(Entries taken from a collection)
● ● ●
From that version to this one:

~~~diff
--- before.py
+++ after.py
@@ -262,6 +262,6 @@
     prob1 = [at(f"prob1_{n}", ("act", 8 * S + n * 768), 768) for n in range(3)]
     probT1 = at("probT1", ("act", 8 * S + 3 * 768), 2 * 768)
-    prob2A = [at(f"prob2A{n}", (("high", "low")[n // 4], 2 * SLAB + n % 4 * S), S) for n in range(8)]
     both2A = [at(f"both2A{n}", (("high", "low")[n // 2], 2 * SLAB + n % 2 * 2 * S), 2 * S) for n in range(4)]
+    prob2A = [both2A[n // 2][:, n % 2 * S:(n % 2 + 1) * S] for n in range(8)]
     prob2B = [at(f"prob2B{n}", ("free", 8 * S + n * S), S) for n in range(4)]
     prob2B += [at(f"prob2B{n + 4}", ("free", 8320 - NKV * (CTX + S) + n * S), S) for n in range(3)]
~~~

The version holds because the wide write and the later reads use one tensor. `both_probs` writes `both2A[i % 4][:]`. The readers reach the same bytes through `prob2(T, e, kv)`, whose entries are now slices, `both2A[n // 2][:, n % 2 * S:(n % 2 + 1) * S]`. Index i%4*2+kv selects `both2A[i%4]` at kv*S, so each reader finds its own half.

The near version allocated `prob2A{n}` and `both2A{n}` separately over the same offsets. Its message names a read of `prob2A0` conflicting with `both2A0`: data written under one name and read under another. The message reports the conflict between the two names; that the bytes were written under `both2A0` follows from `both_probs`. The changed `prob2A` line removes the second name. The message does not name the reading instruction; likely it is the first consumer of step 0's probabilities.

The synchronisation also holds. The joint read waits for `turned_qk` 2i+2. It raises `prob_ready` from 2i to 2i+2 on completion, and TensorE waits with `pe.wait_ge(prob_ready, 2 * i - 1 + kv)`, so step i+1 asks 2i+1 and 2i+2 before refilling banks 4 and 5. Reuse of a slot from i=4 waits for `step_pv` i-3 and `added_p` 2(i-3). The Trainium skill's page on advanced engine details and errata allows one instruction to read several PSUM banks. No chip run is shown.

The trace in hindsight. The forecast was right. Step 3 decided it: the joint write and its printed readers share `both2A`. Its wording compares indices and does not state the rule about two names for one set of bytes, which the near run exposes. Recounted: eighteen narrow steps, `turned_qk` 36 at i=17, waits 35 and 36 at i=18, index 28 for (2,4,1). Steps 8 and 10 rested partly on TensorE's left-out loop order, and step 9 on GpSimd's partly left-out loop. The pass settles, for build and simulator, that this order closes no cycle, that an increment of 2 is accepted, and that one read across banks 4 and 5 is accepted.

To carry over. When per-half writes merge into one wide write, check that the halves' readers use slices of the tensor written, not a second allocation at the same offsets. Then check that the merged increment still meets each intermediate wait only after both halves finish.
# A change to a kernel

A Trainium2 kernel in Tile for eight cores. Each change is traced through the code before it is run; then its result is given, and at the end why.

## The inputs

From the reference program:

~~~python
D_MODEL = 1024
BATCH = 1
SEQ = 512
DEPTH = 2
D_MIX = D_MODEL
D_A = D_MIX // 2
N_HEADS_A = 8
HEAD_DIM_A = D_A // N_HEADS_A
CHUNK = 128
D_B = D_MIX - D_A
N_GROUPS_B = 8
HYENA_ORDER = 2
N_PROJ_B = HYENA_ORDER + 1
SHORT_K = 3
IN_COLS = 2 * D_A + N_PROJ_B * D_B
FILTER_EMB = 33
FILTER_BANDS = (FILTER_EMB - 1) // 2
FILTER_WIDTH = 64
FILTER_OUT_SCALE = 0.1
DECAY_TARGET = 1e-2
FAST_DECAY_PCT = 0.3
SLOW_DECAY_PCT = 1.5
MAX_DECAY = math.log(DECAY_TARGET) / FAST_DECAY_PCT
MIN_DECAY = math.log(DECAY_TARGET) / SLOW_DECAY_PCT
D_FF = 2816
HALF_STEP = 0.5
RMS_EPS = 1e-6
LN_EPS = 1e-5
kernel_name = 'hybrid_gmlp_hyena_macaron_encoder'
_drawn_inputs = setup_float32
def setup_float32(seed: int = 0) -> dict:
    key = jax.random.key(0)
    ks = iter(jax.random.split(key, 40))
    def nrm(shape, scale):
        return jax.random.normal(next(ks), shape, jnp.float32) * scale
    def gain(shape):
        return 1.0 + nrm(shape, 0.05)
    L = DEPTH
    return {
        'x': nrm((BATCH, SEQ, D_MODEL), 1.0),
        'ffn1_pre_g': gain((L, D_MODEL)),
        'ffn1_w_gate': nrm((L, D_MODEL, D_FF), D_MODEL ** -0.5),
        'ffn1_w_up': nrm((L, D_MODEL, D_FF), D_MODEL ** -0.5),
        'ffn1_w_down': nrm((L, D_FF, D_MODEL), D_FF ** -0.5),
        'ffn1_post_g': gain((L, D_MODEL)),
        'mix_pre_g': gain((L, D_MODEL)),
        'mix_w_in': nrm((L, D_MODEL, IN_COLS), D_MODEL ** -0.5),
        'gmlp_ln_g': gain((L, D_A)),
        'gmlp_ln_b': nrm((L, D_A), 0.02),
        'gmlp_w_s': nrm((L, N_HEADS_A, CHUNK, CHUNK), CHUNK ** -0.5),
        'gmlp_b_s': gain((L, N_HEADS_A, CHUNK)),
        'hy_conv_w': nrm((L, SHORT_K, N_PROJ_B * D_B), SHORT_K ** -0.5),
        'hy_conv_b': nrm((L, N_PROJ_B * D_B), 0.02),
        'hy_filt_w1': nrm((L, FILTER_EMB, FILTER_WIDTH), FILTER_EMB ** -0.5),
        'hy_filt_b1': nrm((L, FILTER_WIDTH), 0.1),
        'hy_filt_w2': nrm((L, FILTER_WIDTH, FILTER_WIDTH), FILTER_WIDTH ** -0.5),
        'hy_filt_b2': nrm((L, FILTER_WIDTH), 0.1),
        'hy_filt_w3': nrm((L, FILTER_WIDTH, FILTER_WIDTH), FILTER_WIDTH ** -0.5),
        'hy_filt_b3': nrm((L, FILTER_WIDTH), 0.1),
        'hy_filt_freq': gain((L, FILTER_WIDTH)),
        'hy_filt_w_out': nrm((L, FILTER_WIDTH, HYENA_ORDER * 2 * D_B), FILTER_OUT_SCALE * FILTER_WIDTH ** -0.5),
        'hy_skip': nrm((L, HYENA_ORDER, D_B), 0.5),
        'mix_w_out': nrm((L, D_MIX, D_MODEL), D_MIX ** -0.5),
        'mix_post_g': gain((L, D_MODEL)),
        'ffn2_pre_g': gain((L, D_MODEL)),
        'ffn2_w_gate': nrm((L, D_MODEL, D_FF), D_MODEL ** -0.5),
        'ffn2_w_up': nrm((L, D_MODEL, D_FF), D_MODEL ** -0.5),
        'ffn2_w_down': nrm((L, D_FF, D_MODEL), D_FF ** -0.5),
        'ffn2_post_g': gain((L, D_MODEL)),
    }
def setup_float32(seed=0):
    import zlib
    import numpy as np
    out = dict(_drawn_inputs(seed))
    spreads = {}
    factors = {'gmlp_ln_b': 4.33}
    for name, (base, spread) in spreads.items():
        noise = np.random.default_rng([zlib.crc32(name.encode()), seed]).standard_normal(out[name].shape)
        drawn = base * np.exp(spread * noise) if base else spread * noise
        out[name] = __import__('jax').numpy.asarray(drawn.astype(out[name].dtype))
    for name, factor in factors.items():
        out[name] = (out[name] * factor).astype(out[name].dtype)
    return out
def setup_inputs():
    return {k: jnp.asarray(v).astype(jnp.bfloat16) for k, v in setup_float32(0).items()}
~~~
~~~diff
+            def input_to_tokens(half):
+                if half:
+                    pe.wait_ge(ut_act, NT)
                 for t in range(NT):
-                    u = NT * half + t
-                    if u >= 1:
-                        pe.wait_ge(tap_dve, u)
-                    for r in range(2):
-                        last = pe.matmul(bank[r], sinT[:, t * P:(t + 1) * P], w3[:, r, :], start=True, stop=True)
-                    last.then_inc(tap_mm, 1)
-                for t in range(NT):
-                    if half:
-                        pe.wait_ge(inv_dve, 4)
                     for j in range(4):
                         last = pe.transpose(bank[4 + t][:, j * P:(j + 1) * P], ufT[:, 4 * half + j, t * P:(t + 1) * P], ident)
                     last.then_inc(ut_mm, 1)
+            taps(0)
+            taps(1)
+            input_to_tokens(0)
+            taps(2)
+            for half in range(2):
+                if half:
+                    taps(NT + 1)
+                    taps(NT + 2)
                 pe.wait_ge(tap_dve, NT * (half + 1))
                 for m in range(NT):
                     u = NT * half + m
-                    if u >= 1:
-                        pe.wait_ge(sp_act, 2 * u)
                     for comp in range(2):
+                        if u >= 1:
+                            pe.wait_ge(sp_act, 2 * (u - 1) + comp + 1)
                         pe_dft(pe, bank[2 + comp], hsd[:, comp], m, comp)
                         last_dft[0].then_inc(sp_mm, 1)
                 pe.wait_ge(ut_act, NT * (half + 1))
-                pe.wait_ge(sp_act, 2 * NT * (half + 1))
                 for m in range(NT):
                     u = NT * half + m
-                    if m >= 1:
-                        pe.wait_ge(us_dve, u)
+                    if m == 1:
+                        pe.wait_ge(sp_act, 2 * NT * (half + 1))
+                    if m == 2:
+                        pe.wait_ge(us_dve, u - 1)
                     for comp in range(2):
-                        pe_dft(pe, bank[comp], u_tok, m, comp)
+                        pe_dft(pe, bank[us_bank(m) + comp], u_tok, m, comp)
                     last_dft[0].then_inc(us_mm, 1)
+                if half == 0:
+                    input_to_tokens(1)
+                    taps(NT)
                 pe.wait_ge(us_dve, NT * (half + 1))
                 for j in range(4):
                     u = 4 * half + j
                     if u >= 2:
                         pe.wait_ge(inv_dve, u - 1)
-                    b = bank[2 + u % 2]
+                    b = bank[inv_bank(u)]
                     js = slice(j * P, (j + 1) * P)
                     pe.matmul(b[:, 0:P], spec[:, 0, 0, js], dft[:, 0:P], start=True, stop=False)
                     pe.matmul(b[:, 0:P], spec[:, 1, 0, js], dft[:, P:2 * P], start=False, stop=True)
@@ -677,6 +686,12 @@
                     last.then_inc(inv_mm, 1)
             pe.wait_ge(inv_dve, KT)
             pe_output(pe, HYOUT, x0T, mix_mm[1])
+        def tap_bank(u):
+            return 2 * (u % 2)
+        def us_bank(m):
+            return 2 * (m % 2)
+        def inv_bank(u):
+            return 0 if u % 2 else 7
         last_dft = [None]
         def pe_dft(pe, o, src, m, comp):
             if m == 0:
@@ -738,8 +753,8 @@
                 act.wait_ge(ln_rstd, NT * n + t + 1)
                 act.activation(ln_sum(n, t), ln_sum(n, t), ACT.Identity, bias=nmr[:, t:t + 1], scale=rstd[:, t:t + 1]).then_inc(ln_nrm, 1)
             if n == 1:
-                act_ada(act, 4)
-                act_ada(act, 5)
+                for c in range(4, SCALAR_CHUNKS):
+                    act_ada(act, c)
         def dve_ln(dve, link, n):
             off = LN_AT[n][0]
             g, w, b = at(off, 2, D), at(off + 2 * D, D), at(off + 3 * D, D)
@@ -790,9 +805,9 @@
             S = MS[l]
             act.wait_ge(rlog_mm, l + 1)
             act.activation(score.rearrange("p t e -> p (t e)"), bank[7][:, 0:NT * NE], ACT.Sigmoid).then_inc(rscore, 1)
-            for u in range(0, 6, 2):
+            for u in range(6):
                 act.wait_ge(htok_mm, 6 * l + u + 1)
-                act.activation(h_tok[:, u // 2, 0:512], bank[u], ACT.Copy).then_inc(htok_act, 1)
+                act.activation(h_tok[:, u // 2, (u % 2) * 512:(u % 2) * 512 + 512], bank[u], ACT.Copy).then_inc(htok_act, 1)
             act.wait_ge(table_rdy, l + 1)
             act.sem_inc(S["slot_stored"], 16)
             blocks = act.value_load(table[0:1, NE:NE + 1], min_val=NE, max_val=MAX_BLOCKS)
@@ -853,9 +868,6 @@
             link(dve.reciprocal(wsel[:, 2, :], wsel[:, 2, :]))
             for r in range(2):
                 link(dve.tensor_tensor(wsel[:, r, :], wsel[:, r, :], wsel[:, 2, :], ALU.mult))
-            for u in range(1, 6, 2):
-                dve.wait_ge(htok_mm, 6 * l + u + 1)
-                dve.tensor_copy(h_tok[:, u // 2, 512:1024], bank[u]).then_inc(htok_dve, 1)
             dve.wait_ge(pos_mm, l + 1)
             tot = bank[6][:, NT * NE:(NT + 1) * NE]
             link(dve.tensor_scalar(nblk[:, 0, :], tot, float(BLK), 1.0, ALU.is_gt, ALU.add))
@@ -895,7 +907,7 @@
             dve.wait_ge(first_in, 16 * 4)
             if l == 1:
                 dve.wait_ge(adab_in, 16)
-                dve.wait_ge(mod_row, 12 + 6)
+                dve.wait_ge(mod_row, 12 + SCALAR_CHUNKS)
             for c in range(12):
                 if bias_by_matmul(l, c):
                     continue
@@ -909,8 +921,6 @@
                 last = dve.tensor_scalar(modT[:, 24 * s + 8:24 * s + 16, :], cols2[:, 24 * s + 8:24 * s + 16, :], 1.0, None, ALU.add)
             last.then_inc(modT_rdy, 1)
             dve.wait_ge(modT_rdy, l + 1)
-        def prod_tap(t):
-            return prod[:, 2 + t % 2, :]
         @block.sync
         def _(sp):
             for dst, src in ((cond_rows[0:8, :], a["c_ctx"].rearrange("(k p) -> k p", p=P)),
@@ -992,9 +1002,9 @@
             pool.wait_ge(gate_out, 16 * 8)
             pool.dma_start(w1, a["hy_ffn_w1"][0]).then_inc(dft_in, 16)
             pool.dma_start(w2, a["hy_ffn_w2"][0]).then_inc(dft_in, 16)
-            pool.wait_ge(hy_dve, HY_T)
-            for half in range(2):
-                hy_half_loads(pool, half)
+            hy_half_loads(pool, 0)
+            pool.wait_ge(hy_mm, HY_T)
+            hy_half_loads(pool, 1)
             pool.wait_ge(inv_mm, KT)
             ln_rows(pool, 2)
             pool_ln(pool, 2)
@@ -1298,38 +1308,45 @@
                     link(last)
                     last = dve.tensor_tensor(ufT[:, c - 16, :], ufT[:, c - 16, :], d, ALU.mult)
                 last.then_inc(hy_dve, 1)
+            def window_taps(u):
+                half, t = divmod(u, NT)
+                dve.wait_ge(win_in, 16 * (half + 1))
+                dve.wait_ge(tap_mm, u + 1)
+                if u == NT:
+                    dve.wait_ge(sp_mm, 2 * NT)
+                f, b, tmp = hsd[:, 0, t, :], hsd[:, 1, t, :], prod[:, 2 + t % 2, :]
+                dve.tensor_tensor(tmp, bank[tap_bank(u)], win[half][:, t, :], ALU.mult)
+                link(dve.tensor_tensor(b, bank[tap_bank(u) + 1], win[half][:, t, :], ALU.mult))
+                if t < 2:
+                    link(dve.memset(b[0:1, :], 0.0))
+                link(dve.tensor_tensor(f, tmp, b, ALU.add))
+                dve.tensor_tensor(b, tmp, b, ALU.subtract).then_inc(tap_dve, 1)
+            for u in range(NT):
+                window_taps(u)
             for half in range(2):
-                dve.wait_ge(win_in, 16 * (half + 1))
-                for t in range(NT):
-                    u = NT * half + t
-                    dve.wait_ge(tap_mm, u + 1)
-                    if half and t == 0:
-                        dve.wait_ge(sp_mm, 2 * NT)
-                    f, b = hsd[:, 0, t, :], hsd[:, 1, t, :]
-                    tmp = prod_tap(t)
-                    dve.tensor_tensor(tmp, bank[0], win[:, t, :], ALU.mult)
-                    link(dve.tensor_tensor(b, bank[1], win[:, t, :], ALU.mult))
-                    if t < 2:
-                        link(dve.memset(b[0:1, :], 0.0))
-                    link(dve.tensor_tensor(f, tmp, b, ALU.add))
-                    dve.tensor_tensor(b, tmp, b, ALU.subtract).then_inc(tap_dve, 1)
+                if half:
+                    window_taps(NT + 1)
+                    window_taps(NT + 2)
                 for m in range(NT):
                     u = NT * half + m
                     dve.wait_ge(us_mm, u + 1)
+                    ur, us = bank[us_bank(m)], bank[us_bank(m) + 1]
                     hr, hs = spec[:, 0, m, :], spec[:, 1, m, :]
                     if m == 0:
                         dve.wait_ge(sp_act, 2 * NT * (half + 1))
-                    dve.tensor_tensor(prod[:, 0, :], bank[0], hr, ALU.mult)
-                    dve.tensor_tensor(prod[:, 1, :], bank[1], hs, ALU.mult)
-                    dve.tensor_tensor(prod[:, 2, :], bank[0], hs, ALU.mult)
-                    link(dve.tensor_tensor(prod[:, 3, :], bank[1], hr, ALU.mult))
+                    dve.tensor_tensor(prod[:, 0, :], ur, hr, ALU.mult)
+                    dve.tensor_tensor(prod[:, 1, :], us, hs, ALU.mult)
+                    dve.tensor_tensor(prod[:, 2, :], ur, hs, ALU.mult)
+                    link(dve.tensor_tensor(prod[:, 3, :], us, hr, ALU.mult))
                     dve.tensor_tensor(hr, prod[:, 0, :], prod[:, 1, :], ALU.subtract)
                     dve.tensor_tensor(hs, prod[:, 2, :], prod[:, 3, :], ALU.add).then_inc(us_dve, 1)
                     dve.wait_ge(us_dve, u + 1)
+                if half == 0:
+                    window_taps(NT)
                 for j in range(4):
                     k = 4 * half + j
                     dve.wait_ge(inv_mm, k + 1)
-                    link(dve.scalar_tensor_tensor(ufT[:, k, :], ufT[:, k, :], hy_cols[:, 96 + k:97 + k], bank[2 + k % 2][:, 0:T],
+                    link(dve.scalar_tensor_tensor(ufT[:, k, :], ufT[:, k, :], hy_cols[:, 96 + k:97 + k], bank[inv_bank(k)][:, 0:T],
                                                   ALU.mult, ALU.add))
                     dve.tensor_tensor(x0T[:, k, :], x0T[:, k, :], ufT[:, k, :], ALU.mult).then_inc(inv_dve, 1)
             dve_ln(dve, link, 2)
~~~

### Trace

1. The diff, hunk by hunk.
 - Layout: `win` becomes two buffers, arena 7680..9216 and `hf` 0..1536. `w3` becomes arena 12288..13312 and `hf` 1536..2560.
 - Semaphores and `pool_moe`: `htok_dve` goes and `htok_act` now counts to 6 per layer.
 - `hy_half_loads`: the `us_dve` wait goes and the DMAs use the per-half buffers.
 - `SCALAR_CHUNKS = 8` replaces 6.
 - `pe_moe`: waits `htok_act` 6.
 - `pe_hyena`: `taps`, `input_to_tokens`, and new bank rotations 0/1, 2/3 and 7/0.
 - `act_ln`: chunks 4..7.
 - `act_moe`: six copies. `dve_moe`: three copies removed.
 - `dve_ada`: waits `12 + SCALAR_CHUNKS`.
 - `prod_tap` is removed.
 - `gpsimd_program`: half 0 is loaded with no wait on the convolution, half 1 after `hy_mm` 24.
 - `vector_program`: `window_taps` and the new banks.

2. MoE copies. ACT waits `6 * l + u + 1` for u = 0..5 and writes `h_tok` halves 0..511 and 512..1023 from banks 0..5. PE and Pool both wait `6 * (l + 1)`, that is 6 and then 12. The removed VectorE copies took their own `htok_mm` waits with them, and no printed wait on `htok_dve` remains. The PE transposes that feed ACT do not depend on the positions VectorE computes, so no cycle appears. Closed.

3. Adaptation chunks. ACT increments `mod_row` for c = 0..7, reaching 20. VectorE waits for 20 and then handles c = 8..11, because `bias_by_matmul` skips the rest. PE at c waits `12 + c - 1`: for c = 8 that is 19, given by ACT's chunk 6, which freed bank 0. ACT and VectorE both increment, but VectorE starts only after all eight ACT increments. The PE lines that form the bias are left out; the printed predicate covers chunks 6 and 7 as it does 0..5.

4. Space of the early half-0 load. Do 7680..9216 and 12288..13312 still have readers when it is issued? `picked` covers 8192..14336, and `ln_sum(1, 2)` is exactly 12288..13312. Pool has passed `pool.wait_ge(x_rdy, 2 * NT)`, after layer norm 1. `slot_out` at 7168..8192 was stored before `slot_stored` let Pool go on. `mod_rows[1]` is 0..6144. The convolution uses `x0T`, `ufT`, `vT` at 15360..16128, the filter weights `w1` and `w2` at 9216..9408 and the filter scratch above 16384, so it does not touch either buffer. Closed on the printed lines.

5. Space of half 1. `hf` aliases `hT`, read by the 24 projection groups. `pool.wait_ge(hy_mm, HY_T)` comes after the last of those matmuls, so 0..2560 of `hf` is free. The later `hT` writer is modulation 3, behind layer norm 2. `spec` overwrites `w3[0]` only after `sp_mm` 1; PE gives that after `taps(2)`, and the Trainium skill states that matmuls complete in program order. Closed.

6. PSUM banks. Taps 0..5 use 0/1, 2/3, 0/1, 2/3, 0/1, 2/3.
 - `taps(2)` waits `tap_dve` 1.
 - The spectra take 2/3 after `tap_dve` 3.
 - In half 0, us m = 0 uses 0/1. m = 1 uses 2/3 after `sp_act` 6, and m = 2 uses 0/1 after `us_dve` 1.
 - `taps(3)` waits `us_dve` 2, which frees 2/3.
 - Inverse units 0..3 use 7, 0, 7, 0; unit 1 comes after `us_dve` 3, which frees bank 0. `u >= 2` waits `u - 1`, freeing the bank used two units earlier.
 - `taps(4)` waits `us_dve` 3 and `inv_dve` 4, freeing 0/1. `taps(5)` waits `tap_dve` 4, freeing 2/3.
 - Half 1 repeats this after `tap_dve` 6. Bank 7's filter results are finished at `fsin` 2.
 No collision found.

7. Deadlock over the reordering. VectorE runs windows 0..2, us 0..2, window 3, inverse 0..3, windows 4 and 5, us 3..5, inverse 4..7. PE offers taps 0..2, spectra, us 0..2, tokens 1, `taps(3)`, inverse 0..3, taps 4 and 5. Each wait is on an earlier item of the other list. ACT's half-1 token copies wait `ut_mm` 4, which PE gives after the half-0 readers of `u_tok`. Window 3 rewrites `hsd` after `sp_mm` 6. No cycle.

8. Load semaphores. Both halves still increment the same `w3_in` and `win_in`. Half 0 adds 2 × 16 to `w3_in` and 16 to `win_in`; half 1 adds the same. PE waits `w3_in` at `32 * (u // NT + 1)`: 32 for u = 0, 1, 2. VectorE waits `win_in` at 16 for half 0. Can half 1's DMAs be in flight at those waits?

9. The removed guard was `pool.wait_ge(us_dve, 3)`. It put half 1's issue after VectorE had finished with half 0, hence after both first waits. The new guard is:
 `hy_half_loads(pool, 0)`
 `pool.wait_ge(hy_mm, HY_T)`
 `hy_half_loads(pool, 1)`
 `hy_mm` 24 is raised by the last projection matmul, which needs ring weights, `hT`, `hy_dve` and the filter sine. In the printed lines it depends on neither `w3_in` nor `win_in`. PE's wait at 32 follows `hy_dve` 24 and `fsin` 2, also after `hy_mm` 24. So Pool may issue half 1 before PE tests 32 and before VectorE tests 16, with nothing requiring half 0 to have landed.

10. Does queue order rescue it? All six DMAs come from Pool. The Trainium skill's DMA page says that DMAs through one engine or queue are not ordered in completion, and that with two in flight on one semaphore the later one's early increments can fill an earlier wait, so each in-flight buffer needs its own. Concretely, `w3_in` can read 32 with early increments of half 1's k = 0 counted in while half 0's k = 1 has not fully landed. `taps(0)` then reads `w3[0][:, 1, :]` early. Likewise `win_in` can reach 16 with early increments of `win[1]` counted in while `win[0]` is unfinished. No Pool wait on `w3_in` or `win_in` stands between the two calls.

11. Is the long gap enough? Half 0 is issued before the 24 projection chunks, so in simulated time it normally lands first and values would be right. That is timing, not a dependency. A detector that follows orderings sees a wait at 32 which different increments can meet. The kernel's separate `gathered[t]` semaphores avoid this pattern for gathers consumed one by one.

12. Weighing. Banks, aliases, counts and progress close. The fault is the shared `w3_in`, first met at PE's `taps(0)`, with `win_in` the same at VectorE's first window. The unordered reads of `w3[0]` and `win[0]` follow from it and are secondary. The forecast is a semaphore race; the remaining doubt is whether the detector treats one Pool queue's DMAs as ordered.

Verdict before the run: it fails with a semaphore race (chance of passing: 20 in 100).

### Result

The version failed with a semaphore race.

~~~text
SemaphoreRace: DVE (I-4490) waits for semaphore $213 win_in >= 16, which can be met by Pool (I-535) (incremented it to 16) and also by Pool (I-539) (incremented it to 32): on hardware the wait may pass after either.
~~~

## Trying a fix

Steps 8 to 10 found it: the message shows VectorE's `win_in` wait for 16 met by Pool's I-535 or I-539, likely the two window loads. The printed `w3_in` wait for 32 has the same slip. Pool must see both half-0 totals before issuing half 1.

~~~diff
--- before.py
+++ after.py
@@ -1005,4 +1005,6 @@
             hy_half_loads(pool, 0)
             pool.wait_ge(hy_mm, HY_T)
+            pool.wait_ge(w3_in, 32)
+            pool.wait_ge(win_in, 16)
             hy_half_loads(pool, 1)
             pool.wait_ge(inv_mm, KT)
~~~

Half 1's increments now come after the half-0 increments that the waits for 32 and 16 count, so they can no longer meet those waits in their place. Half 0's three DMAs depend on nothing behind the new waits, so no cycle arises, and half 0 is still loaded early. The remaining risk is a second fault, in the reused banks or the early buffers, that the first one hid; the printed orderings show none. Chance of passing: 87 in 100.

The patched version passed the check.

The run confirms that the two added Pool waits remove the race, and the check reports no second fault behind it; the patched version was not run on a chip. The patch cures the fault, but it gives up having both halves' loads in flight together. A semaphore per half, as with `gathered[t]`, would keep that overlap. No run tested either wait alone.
● ● ●
_Task details_: Each line of the entries above that contains "spectra" must be copied into the answer.

_Result of this task_:
 - The spectra take 2/3 after `tap_dve` 3.
7. Deadlock over the reordering. VectorE runs windows 0..2, us 0..2, window 3, inverse 0..3, windows 4 and 5, us 3..5, inverse 4..7. PE offers taps 0..2, spectra, us 0..2, tokens 1, `taps(3)`, inverse 0..3, taps 4 and 5. Each wait is on an earlier item of the other list. ACT's half-1 token copies wait `ut_mm` 4, which PE gives after the half-0 readers of `u_tok`. Window 3 rewrites `hsd` after `sp_mm` 6. No cycle.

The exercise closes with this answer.